◆ EXERCISE REQUIREMENTS
A single number is the answer here: the count of lines in the data below that include the word "stop".

[Collected data entries]
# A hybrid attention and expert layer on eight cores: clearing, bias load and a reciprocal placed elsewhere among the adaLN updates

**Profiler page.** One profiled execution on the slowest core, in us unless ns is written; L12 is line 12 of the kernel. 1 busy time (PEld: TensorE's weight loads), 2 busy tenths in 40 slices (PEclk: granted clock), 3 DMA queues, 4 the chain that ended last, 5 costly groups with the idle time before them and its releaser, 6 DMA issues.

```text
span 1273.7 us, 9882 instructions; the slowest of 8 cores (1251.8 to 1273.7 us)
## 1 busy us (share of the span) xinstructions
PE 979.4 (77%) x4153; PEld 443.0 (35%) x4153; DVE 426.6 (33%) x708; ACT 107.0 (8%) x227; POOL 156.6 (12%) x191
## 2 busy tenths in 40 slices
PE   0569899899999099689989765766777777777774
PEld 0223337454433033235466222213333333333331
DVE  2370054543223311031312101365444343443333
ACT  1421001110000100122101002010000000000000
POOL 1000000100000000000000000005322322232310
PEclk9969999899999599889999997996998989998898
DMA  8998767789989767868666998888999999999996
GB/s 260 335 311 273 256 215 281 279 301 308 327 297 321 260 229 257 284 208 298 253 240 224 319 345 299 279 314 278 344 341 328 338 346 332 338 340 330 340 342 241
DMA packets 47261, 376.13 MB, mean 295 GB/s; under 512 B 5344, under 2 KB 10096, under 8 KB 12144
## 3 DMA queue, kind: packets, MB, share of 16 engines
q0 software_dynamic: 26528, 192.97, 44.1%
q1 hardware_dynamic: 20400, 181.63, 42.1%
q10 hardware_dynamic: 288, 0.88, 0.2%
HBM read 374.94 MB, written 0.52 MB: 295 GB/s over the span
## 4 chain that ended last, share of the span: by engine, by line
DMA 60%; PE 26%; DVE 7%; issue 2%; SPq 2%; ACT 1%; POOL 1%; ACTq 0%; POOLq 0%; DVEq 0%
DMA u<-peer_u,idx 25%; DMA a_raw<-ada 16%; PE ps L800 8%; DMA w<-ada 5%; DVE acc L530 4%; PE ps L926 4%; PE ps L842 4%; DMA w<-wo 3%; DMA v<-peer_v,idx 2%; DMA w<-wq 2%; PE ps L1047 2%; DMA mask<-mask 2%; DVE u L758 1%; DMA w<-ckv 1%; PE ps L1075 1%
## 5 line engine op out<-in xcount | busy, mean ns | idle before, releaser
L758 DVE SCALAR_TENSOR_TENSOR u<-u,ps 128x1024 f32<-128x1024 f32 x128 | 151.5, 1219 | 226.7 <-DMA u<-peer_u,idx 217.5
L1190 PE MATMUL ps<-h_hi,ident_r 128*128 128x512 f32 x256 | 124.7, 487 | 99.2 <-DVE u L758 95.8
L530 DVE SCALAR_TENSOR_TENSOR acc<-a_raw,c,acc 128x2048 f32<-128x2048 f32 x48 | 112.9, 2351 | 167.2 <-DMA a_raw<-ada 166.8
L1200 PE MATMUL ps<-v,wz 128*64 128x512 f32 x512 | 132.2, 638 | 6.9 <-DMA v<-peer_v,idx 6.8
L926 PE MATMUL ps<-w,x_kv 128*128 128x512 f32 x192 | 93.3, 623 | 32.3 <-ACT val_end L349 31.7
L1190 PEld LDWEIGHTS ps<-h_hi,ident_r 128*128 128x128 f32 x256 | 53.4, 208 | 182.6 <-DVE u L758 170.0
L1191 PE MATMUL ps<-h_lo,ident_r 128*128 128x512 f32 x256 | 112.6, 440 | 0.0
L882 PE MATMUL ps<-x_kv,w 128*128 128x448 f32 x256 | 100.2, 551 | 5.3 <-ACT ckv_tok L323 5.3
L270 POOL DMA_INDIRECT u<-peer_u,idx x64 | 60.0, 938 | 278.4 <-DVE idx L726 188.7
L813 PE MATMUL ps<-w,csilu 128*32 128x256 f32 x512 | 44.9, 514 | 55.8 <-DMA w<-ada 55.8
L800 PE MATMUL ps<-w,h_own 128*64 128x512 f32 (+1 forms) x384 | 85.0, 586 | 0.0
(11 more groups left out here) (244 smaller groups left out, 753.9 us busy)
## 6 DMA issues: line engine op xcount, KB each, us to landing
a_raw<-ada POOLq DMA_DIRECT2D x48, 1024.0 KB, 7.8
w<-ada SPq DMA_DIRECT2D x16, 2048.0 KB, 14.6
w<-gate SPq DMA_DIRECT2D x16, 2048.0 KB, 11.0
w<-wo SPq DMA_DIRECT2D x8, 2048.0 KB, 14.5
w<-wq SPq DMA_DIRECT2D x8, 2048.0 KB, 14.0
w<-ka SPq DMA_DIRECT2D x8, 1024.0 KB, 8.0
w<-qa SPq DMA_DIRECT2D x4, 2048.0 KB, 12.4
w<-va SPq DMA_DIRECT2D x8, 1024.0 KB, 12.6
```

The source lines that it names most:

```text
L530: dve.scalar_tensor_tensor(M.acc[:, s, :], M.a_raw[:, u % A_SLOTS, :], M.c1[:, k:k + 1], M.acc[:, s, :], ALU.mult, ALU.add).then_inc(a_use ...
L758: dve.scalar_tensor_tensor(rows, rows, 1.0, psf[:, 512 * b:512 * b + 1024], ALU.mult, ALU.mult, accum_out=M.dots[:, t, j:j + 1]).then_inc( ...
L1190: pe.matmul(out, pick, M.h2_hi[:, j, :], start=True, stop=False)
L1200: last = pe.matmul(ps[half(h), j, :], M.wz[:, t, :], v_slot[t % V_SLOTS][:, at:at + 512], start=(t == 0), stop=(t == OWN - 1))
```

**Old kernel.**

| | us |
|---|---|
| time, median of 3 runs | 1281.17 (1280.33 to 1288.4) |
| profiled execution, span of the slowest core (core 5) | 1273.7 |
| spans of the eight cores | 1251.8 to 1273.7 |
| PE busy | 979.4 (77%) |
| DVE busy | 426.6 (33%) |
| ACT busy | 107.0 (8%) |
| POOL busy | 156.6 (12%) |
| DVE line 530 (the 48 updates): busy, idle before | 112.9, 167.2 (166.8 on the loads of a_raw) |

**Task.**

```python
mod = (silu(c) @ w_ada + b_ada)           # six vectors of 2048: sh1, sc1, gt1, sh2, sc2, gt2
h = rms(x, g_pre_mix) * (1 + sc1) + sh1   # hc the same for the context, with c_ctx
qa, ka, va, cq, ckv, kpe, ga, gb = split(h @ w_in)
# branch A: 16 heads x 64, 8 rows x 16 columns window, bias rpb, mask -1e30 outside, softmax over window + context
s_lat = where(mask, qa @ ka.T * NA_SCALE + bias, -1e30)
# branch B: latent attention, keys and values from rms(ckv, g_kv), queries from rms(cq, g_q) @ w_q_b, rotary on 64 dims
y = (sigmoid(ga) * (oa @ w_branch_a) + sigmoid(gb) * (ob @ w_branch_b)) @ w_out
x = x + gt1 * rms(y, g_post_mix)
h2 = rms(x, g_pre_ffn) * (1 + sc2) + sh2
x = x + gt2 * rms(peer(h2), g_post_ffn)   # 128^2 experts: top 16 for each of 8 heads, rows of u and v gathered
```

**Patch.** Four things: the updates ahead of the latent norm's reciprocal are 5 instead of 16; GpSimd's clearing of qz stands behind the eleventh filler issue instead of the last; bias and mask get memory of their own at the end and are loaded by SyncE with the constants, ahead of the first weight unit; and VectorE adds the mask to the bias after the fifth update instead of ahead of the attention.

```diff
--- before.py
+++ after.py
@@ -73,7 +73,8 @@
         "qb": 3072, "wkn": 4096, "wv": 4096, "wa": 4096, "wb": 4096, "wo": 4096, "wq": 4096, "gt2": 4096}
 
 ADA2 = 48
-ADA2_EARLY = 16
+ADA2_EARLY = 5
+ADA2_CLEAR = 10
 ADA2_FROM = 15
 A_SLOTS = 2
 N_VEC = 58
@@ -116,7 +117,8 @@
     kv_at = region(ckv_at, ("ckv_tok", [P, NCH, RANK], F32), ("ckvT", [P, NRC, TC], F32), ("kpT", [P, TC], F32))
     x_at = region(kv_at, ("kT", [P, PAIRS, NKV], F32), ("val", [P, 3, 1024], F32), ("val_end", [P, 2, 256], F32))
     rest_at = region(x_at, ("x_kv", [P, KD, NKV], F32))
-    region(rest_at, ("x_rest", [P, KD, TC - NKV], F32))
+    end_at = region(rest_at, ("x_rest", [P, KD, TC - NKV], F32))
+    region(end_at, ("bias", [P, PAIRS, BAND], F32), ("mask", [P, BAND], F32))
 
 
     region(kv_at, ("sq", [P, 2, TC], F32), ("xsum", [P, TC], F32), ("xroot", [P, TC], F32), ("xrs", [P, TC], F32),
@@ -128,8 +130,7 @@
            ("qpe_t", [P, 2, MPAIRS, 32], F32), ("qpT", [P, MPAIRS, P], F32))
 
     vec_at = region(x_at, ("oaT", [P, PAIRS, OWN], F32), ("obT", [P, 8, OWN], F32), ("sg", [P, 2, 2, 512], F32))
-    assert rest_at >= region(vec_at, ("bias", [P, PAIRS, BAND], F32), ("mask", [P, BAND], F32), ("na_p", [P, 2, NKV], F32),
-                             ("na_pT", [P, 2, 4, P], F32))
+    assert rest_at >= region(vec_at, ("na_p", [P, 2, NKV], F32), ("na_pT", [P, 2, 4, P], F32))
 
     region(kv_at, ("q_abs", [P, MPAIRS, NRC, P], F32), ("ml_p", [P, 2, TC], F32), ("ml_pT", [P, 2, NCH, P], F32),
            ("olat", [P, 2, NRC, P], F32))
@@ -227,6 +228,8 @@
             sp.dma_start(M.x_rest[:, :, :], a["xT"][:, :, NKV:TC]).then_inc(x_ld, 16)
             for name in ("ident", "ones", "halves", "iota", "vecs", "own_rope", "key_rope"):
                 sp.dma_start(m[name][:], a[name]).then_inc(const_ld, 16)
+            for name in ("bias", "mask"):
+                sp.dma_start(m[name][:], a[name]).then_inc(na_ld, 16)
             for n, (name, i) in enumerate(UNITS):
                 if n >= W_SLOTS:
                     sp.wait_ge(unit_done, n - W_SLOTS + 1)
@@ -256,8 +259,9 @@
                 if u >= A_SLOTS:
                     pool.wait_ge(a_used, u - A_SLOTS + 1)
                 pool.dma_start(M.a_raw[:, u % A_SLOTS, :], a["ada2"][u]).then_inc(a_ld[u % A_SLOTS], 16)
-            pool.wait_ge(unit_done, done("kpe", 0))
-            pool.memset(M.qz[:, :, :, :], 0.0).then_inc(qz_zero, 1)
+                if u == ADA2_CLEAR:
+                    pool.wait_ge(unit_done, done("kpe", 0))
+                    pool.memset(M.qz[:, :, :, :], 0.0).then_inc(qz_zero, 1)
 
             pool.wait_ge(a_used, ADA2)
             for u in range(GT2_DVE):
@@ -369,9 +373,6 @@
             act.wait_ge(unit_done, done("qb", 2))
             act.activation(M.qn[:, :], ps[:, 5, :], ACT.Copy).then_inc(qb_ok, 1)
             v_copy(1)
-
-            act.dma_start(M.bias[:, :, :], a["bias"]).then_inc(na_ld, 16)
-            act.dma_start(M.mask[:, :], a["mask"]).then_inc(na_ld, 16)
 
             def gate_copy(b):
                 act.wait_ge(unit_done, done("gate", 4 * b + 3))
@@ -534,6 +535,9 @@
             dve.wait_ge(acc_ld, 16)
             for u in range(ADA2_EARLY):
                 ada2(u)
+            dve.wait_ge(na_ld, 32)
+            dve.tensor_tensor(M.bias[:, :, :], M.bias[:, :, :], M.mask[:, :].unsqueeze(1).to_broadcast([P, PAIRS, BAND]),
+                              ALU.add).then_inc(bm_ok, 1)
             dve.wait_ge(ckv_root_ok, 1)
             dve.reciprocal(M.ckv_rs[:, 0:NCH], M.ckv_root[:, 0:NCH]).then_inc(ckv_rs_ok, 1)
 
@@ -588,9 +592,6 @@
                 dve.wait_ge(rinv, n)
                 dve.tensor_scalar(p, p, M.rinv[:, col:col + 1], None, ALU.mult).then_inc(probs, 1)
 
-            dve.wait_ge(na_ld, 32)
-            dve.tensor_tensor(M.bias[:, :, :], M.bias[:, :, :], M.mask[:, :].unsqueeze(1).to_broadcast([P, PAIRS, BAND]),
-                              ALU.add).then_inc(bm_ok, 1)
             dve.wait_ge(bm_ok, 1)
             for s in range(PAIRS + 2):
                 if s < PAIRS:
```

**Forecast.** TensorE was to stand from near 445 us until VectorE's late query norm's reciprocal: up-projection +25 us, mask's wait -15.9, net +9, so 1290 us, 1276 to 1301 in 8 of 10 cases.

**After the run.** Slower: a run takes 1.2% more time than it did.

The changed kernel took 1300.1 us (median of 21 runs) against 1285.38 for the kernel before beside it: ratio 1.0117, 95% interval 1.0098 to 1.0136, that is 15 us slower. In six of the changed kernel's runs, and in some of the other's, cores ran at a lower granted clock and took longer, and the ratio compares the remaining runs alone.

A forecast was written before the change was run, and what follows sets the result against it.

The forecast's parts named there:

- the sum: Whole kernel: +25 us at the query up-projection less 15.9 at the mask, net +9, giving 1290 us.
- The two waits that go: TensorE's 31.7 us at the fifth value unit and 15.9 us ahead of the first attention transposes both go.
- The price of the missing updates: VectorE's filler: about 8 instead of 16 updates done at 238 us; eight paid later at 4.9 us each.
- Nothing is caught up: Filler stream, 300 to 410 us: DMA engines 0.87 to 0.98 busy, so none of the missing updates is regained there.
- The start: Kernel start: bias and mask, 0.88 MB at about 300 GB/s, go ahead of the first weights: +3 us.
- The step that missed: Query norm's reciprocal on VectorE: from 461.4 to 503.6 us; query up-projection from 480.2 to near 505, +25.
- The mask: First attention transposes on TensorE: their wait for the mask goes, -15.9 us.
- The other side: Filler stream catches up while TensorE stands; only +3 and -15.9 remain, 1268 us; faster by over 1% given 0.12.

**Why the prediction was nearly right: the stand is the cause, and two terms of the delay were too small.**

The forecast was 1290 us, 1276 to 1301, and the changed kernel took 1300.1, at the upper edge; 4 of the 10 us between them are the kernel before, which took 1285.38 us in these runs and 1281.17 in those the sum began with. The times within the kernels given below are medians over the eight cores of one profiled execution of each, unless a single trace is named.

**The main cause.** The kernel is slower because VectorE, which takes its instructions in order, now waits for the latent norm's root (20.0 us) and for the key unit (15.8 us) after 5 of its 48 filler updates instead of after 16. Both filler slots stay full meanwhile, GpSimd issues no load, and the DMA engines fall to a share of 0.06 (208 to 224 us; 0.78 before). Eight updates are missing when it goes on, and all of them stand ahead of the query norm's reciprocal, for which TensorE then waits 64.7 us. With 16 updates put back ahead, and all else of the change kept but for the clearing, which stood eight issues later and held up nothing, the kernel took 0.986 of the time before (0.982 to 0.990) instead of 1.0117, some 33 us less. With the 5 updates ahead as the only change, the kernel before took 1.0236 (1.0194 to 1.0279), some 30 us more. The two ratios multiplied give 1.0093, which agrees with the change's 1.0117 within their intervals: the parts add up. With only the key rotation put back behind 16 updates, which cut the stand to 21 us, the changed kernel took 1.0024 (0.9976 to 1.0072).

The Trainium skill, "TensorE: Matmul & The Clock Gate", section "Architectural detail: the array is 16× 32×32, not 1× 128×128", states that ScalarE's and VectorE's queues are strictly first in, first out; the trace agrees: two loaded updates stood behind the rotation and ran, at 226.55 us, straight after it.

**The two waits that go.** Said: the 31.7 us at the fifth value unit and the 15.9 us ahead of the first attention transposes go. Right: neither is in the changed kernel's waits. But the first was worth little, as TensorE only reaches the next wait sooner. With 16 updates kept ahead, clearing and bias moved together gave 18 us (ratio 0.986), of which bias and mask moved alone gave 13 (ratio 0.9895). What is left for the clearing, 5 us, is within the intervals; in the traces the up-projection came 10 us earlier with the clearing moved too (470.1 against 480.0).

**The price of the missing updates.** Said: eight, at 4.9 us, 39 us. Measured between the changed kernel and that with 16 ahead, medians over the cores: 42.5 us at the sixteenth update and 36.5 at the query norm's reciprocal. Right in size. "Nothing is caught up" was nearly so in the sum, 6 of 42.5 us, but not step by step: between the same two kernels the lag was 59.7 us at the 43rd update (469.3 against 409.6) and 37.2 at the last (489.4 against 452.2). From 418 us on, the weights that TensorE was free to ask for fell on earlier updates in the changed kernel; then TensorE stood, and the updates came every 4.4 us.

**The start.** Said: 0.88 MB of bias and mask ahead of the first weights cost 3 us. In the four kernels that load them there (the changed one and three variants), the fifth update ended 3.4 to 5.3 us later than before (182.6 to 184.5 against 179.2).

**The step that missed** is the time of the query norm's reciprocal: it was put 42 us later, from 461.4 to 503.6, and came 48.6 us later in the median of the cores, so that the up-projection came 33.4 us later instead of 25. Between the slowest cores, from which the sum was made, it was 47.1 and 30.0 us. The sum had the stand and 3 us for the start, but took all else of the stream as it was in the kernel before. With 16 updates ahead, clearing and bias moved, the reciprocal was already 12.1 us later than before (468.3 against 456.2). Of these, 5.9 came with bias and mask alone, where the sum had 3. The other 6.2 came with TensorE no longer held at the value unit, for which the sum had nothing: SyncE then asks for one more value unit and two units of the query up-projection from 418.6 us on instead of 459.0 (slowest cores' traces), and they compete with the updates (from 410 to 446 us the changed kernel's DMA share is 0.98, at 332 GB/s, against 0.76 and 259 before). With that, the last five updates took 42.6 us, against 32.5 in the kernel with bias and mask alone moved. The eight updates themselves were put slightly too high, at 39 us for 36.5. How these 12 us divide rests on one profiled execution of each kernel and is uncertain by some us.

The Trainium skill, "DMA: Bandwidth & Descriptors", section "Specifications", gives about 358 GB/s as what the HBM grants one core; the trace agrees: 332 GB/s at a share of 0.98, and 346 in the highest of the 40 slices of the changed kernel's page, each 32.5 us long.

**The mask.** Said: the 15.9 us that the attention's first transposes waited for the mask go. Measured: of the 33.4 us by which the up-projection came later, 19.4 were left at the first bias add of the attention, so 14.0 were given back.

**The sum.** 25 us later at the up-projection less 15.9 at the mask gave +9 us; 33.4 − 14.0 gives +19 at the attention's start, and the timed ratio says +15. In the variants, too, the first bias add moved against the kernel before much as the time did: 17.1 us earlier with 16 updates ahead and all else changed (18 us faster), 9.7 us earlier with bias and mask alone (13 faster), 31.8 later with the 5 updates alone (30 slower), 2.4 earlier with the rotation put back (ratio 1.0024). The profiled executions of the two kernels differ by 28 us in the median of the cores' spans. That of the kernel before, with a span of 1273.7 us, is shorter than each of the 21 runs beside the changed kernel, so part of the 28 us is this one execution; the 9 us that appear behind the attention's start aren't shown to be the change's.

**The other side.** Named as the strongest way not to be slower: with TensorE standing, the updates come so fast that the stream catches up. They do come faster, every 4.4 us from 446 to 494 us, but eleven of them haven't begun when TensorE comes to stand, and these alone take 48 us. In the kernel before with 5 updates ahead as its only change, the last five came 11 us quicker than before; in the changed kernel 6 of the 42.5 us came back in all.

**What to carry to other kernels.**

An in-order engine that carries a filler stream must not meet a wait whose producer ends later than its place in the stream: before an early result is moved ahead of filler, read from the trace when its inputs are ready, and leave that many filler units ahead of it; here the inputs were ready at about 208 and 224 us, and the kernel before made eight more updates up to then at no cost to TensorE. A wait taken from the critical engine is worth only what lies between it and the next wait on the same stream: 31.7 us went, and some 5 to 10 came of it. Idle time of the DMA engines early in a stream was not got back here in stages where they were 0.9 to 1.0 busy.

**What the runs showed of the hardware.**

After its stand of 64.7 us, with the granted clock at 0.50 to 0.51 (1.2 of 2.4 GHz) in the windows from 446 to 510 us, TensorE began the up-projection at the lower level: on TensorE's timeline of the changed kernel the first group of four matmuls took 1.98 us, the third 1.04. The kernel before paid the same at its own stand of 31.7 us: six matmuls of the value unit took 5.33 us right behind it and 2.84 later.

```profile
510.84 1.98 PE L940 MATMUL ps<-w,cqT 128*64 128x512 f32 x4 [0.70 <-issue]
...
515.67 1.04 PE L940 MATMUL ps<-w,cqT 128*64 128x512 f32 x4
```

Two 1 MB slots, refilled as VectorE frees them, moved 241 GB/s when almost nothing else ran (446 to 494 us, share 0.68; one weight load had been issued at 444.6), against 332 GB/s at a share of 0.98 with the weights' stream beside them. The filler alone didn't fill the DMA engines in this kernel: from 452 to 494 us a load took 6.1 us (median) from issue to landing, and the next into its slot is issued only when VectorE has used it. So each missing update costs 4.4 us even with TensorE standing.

◆ ANSWER SECTION
2